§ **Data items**
⁂

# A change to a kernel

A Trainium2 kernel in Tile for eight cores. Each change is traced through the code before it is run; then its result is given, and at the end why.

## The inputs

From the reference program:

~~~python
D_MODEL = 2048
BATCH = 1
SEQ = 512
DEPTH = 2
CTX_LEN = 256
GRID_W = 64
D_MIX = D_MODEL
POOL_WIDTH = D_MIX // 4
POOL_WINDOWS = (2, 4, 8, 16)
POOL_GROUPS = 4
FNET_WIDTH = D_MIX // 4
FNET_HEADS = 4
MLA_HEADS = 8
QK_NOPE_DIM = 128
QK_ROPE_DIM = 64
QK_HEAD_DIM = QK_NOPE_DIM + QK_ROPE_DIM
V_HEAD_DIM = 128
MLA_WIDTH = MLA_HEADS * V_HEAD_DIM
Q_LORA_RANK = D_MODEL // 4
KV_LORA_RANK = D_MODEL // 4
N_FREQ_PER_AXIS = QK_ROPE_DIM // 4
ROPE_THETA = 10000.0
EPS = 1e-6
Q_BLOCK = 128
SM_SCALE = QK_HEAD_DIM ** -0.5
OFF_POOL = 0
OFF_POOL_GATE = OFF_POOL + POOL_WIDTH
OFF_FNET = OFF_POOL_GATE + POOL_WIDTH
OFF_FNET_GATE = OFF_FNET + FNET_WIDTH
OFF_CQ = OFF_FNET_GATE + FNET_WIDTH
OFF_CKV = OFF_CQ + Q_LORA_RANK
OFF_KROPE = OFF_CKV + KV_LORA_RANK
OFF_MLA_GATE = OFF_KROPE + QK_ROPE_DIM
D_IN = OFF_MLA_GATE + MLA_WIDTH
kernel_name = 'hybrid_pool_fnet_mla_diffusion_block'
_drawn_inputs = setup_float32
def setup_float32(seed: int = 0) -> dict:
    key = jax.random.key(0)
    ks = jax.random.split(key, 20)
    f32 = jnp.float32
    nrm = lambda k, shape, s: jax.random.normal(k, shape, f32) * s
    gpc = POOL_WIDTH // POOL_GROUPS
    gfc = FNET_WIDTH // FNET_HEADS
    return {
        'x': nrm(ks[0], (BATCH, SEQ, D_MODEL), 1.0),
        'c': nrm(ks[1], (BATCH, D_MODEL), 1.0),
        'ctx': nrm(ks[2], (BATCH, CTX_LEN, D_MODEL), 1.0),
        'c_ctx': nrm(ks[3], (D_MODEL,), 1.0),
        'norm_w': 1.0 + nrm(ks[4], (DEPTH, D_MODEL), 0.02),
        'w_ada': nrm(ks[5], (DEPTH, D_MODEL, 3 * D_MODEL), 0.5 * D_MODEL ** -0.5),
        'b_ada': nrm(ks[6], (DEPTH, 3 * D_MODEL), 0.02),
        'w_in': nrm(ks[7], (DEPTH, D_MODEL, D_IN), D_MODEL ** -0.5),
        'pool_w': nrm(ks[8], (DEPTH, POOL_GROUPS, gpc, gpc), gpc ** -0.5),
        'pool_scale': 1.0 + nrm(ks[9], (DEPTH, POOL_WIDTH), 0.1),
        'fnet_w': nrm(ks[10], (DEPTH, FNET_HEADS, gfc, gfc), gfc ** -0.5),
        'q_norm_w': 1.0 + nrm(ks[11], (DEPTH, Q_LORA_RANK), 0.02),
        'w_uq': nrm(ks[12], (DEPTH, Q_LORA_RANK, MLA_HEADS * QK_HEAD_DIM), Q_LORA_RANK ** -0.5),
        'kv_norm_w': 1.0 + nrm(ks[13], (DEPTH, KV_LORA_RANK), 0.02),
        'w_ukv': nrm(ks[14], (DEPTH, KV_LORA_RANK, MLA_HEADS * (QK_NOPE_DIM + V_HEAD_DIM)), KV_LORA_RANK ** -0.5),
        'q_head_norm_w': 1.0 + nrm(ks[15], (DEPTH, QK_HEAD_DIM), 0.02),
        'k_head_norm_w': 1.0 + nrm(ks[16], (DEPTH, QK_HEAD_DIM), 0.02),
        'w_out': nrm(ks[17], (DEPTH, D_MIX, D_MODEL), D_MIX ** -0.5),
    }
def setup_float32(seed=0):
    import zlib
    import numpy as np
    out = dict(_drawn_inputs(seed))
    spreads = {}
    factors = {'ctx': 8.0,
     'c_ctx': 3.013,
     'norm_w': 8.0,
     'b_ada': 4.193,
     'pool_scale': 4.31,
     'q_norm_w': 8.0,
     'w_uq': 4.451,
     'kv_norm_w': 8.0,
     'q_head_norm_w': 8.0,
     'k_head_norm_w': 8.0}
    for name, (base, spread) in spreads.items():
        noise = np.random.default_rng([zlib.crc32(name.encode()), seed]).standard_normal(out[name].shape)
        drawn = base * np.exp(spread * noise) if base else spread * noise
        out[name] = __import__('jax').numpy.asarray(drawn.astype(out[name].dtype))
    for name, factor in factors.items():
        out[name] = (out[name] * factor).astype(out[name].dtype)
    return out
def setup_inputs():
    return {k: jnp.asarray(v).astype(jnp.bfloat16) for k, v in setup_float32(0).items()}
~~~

⁂

Reproduce the records above with every character intact.

§ **ANSWER BELOW**
# A change to a kernel

A Trainium2 kernel in Tile for eight cores. Each change is traced through the code before it is run; then its result is given, and at the end why.

## The inputs

From the reference program:

~~~python
D_MODEL = 2048
BATCH = 1
SEQ = 512
DEPTH = 2
CTX_LEN = 256
GRID_W = 64
D_MIX = D_MODEL
POOL_WIDTH = D_MIX // 4
POOL_WINDOWS = (2, 4, 8, 16)
POOL_GROUPS = 4
FNET_WIDTH = D_MIX // 4
FNET_HEADS = 4
MLA_HEADS = 8
QK_NOPE_DIM = 128
QK_ROPE_DIM = 64
QK_HEAD_DIM = QK_NOPE_DIM + QK_ROPE_DIM
V_HEAD_DIM = 128
MLA_WIDTH = MLA_HEADS * V_HEAD_DIM
Q_LORA_RANK = D_MODEL // 4
KV_LORA_RANK = D_MODEL // 4
N_FREQ_PER_AXIS = QK_ROPE_DIM // 4
ROPE_THETA = 10000.0
EPS = 1e-6
Q_BLOCK = 128
SM_SCALE = QK_HEAD_DIM ** -0.5
OFF_POOL = 0
OFF_POOL_GATE = OFF_POOL + POOL_WIDTH
OFF_FNET = OFF_POOL_GATE + POOL_WIDTH
OFF_FNET_GATE = OFF_FNET + FNET_WIDTH
OFF_CQ = OFF_FNET_GATE + FNET_WIDTH
OFF_CKV = OFF_CQ + Q_LORA_RANK
OFF_KROPE = OFF_CKV + KV_LORA_RANK
OFF_MLA_GATE = OFF_KROPE + QK_ROPE_DIM
D_IN = OFF_MLA_GATE + MLA_WIDTH
kernel_name = 'hybrid_pool_fnet_mla_diffusion_block'
_drawn_inputs = setup_float32
def setup_float32(seed: int = 0) -> dict:
    key = jax.random.key(0)
    ks = jax.random.split(key, 20)
    f32 = jnp.float32
    nrm = lambda k, shape, s: jax.random.normal(k, shape, f32) * s
    gpc = POOL_WIDTH // POOL_GROUPS
    gfc = FNET_WIDTH // FNET_HEADS
    return {
        'x': nrm(ks[0], (BATCH, SEQ, D_MODEL), 1.0),
        'c': nrm(ks[1], (BATCH, D_MODEL), 1.0),
        'ctx': nrm(ks[2], (BATCH, CTX_LEN, D_MODEL), 1.0),
        'c_ctx': nrm(ks[3], (D_MODEL,), 1.0),
        'norm_w': 1.0 + nrm(ks[4], (DEPTH, D_MODEL), 0.02),
        'w_ada': nrm(ks[5], (DEPTH, D_MODEL, 3 * D_MODEL), 0.5 * D_MODEL ** -0.5),
        'b_ada': nrm(ks[6], (DEPTH, 3 * D_MODEL), 0.02),
        'w_in': nrm(ks[7], (DEPTH, D_MODEL, D_IN), D_MODEL ** -0.5),
        'pool_w': nrm(ks[8], (DEPTH, POOL_GROUPS, gpc, gpc), gpc ** -0.5),
        'pool_scale': 1.0 + nrm(ks[9], (DEPTH, POOL_WIDTH), 0.1),
        'fnet_w': nrm(ks[10], (DEPTH, FNET_HEADS, gfc, gfc), gfc ** -0.5),
        'q_norm_w': 1.0 + nrm(ks[11], (DEPTH, Q_LORA_RANK), 0.02),
        'w_uq': nrm(ks[12], (DEPTH, Q_LORA_RANK, MLA_HEADS * QK_HEAD_DIM), Q_LORA_RANK ** -0.5),
        'kv_norm_w': 1.0 + nrm(ks[13], (DEPTH, KV_LORA_RANK), 0.02),
        'w_ukv': nrm(ks[14], (DEPTH, KV_LORA_RANK, MLA_HEADS * (QK_NOPE_DIM + V_HEAD_DIM)), KV_LORA_RANK ** -0.5),
        'q_head_norm_w': 1.0 + nrm(ks[15], (DEPTH, QK_HEAD_DIM), 0.02),
        'k_head_norm_w': 1.0 + nrm(ks[16], (DEPTH, QK_HEAD_DIM), 0.02),
        'w_out': nrm(ks[17], (DEPTH, D_MIX, D_MODEL), D_MIX ** -0.5),
    }
def setup_float32(seed=0):
    import zlib
    import numpy as np
    out = dict(_drawn_inputs(seed))
    spreads = {}
    factors = {'ctx': 8.0,
     'c_ctx': 3.013,
     'norm_w': 8.0,
     'b_ada': 4.193,
     'pool_scale': 4.31,
     'q_norm_w': 8.0,
     'w_uq': 4.451,
     'kv_norm_w': 8.0,
     'q_head_norm_w': 8.0,
     'k_head_norm_w': 8.0}
    for name, (base, spread) in spreads.items():
        noise = np.random.default_rng([zlib.crc32(name.encode()), seed]).standard_normal(out[name].shape)
        drawn = base * np.exp(spread * noise) if base else spread * noise
        out[name] = __import__('jax').numpy.asarray(drawn.astype(out[name].dtype))
    for name, factor in factors.items():
        out[name] = (out[name] * factor).astype(out[name].dtype)
    return out
def setup_inputs():
    return {k: jnp.asarray(v).astype(jnp.bfloat16) for k, v in setup_float32(0).items()}
~~~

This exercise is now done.